With the line containing "positions: int32 [1, 512]" as the start and the line containing "rwkv_w_o: float32 [1, 1024, 1024]" as the end, transcribe that span of the entries below exactly, including both.

####################

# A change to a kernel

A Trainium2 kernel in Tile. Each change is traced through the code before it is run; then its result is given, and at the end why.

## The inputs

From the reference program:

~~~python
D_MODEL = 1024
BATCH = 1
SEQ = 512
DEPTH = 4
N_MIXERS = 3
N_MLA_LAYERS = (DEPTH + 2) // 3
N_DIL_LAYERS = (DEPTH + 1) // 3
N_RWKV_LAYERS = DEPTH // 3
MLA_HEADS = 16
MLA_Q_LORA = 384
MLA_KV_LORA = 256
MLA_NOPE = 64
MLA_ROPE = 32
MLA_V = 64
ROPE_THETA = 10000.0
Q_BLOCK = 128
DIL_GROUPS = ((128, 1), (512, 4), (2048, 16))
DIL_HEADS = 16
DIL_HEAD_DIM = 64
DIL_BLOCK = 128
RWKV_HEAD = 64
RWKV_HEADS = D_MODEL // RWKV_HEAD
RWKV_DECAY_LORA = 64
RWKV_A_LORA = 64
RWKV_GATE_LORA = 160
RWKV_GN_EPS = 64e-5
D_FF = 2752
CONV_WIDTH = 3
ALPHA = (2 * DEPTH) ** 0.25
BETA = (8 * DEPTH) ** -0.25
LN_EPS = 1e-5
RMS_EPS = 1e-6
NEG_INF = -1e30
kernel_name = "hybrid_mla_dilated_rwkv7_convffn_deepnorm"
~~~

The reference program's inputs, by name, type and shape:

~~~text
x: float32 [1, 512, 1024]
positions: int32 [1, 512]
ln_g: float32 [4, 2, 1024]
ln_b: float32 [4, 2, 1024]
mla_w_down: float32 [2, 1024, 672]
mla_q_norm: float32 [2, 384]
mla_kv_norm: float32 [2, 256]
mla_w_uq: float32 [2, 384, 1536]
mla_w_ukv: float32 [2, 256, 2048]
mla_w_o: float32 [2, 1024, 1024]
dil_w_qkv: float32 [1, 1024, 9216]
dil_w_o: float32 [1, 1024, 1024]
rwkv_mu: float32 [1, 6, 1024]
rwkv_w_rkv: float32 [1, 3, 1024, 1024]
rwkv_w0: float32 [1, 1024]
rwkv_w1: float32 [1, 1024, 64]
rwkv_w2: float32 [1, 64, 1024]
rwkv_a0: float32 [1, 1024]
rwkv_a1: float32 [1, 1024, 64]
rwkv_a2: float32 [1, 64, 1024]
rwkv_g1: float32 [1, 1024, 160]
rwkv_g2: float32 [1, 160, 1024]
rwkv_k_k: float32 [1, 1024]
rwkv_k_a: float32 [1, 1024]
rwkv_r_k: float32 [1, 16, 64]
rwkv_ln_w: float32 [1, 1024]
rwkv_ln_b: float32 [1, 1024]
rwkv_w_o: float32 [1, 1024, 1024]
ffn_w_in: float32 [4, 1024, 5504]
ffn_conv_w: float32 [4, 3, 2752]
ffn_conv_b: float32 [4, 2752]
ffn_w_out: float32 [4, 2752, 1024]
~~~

####################

• RESPONSE BELOW:
positions: int32 [1, 512]
ln_g: float32 [4, 2, 1024]
ln_b: float32 [4, 2, 1024]
mla_w_down: float32 [2, 1024, 672]
mla_q_norm: float32 [2, 384]
mla_kv_norm: float32 [2, 256]
mla_w_uq: float32 [2, 384, 1536]
mla_w_ukv: float32 [2, 256, 2048]
mla_w_o: float32 [2, 1024, 1024]
dil_w_qkv: float32 [1, 1024, 9216]
dil_w_o: float32 [1, 1024, 1024]
rwkv_mu: float32 [1, 6, 1024]
rwkv_w_rkv: float32 [1, 3, 1024, 1024]
rwkv_w0: float32 [1, 1024]
rwkv_w1: float32 [1, 1024, 64]
rwkv_w2: float32 [1, 64, 1024]
rwkv_a0: float32 [1, 1024]
rwkv_a1: float32 [1, 1024, 64]
rwkv_a2: float32 [1, 64, 1024]
rwkv_g1: float32 [1, 1024, 160]
rwkv_g2: float32 [1, 160, 1024]
rwkv_k_k: float32 [1, 1024]
rwkv_k_a: float32 [1, 1024]
rwkv_r_k: float32 [1, 16, 64]
rwkv_ln_w: float32 [1, 1024]
rwkv_ln_b: float32 [1, 1024]
rwkv_w_o: float32 [1, 1024, 1024]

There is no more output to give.